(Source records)
....................
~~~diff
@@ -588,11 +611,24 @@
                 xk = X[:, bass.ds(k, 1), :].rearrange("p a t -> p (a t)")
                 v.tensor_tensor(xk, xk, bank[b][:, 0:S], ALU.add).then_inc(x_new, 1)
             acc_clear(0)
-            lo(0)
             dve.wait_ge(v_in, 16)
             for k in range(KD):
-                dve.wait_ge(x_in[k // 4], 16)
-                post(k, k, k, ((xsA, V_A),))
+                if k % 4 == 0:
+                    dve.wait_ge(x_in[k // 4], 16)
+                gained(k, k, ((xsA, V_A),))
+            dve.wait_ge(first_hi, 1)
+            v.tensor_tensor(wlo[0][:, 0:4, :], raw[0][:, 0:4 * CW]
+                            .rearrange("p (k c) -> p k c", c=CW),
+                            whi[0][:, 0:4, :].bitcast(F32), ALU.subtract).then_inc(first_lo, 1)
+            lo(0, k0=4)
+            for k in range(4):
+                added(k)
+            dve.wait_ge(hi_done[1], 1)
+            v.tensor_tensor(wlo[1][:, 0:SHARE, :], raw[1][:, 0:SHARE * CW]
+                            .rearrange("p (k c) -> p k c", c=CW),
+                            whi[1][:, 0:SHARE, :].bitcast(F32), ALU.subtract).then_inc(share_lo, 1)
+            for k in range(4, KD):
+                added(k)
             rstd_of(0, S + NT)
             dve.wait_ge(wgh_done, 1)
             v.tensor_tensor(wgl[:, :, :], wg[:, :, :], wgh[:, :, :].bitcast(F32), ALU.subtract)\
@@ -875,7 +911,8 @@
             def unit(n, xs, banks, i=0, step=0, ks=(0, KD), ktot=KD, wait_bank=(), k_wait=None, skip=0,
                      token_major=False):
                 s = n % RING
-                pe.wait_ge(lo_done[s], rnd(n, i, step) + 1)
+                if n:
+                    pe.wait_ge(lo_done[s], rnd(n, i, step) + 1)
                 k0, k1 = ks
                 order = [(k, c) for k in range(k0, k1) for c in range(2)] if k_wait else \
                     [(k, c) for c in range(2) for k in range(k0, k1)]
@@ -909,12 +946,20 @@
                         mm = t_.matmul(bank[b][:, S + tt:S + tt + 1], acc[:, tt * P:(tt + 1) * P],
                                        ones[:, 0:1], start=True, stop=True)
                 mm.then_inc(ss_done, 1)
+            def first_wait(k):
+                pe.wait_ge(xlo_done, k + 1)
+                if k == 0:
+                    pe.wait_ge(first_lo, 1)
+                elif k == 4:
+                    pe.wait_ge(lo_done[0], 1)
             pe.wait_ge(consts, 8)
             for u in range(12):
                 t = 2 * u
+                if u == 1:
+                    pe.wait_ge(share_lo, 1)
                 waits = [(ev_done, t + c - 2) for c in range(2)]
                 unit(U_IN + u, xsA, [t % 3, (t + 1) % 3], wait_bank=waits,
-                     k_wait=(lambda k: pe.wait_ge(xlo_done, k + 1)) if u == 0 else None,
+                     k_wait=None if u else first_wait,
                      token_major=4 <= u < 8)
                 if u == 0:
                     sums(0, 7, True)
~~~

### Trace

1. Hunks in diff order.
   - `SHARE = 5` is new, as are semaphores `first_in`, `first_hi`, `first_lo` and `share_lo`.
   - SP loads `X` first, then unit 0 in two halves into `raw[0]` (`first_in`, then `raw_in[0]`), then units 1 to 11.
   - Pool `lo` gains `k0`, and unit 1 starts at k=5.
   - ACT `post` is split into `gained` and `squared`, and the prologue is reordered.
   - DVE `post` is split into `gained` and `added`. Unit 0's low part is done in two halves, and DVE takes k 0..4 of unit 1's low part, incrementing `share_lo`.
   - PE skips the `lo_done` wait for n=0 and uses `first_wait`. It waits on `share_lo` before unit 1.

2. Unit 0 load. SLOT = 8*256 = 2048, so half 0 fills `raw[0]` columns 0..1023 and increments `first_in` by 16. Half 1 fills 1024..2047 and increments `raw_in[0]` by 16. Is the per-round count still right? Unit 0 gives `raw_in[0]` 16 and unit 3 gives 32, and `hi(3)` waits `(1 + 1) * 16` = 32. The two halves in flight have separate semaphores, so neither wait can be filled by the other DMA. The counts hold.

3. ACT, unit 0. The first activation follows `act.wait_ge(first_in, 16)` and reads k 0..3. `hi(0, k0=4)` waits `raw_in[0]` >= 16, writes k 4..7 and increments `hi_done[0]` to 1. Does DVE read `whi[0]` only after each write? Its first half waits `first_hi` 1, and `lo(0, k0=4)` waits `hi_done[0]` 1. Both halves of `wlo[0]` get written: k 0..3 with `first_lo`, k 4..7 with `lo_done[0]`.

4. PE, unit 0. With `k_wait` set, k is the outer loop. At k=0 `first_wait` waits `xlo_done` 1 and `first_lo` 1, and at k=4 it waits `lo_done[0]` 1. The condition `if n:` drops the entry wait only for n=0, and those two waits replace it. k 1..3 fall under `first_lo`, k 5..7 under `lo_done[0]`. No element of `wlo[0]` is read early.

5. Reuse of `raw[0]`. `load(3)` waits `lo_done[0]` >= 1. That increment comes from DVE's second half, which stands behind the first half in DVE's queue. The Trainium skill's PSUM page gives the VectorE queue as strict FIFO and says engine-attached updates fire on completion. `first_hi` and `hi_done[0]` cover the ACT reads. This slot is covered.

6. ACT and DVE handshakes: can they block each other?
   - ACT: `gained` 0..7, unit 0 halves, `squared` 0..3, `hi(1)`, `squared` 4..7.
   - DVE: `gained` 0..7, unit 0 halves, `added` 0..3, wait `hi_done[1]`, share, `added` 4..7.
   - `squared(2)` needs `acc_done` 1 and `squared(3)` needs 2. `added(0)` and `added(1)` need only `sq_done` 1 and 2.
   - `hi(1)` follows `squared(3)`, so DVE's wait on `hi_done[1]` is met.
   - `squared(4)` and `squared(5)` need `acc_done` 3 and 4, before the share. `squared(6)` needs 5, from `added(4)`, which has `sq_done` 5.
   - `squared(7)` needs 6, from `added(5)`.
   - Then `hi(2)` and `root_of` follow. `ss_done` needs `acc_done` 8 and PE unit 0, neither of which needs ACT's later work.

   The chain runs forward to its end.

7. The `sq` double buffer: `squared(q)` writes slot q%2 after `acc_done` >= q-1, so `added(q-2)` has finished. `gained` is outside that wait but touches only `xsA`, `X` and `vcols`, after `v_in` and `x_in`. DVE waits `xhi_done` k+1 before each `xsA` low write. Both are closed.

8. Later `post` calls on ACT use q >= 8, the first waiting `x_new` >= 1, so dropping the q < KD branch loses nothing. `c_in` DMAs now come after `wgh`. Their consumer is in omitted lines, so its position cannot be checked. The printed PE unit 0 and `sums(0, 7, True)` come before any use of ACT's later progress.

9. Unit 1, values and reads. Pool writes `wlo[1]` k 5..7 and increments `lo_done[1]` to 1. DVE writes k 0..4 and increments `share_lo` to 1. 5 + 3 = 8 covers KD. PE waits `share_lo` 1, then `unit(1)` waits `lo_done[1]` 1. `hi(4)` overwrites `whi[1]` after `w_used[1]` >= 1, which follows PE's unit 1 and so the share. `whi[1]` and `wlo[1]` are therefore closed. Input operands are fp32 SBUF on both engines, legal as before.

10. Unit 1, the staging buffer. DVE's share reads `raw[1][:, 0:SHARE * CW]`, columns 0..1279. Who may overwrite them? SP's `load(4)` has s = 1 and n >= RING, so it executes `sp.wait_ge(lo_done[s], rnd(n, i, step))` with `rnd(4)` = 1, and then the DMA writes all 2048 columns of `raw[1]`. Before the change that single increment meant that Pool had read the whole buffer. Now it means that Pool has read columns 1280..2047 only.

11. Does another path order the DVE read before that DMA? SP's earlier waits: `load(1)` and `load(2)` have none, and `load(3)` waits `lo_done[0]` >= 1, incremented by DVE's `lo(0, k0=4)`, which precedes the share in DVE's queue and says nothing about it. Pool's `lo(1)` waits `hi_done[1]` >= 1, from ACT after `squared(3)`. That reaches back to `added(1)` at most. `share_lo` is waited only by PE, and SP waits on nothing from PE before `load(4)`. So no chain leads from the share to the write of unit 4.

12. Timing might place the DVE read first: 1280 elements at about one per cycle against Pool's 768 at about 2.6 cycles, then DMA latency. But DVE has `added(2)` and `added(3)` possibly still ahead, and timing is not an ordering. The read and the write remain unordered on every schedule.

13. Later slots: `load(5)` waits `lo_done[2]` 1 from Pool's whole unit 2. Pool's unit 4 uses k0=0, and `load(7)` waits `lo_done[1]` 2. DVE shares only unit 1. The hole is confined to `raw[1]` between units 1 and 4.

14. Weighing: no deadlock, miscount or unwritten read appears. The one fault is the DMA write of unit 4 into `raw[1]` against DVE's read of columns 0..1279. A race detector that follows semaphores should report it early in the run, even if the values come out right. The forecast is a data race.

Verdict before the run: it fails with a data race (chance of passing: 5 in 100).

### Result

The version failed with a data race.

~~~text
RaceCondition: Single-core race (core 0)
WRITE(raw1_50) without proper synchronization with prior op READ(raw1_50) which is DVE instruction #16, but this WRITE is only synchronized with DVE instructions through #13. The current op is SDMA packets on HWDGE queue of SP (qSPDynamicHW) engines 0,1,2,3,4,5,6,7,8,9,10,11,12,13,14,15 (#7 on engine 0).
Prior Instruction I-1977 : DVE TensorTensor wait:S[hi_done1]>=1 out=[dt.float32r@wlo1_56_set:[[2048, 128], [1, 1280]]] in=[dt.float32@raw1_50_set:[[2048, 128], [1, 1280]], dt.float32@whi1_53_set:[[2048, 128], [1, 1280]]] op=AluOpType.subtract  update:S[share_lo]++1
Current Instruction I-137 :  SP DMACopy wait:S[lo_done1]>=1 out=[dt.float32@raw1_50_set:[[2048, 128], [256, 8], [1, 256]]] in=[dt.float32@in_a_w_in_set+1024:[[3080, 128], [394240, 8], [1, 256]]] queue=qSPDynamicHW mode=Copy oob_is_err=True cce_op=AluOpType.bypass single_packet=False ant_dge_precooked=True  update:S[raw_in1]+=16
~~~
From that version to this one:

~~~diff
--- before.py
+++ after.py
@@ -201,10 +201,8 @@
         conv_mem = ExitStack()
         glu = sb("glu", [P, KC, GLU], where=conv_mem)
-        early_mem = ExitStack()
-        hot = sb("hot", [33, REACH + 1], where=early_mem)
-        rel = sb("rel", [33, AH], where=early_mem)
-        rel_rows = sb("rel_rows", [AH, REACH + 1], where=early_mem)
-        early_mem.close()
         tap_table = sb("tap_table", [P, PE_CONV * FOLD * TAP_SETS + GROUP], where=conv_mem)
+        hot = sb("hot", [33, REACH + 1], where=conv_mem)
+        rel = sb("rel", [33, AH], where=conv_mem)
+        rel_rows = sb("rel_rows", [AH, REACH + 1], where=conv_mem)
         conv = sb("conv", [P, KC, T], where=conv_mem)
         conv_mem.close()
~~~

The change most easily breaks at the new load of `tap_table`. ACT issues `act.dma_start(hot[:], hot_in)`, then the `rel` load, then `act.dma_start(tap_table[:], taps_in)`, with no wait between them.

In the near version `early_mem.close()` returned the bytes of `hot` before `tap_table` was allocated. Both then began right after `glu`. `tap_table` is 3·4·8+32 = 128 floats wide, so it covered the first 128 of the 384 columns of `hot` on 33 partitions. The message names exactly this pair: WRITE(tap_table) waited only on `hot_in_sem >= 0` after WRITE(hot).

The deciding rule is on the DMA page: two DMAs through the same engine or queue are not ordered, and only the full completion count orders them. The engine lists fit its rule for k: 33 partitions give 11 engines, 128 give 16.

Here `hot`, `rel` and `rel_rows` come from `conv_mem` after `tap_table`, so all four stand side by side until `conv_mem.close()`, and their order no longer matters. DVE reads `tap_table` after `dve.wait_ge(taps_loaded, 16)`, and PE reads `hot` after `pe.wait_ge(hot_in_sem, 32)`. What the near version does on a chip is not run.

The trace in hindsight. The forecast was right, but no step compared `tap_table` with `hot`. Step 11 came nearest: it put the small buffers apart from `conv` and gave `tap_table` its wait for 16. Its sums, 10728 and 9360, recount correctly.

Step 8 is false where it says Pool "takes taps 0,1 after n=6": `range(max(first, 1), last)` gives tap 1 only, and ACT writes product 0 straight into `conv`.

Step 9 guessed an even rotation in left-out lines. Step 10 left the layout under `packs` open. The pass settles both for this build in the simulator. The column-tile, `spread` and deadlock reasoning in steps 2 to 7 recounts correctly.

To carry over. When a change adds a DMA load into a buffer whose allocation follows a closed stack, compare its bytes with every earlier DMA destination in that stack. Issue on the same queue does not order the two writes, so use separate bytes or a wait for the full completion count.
....................
# Exercise description:
Reproduce the lines above, beginning at the line with "6. ACT and DVE" and stopping after the line with "The chain runs forward to its end.", exactly as they are.

# Your solution:
6. ACT and DVE handshakes: can they block each other?
   - ACT: `gained` 0..7, unit 0 halves, `squared` 0..3, `hi(1)`, `squared` 4..7.
   - DVE: `gained` 0..7, unit 0 halves, `added` 0..3, wait `hi_done[1]`, share, `added` 4..7.
   - `squared(2)` needs `acc_done` 1 and `squared(3)` needs 2. `added(0)` and `added(1)` need only `sq_done` 1 and 2.
   - `hi(1)` follows `squared(3)`, so DVE's wait on `hi_done[1]` is met.
   - `squared(4)` and `squared(5)` need `acc_done` 3 and 4, before the share. `squared(6)` needs 5, from `added(4)`, which has `sq_done` 5.
   - `squared(7)` needs 6, from `added(5)`.
   - Then `hi(2)` and `root_of` follow. `ss_done` needs `acc_done` 8 and PE unit 0, neither of which needs ACT's later work.

   The chain runs forward to its end.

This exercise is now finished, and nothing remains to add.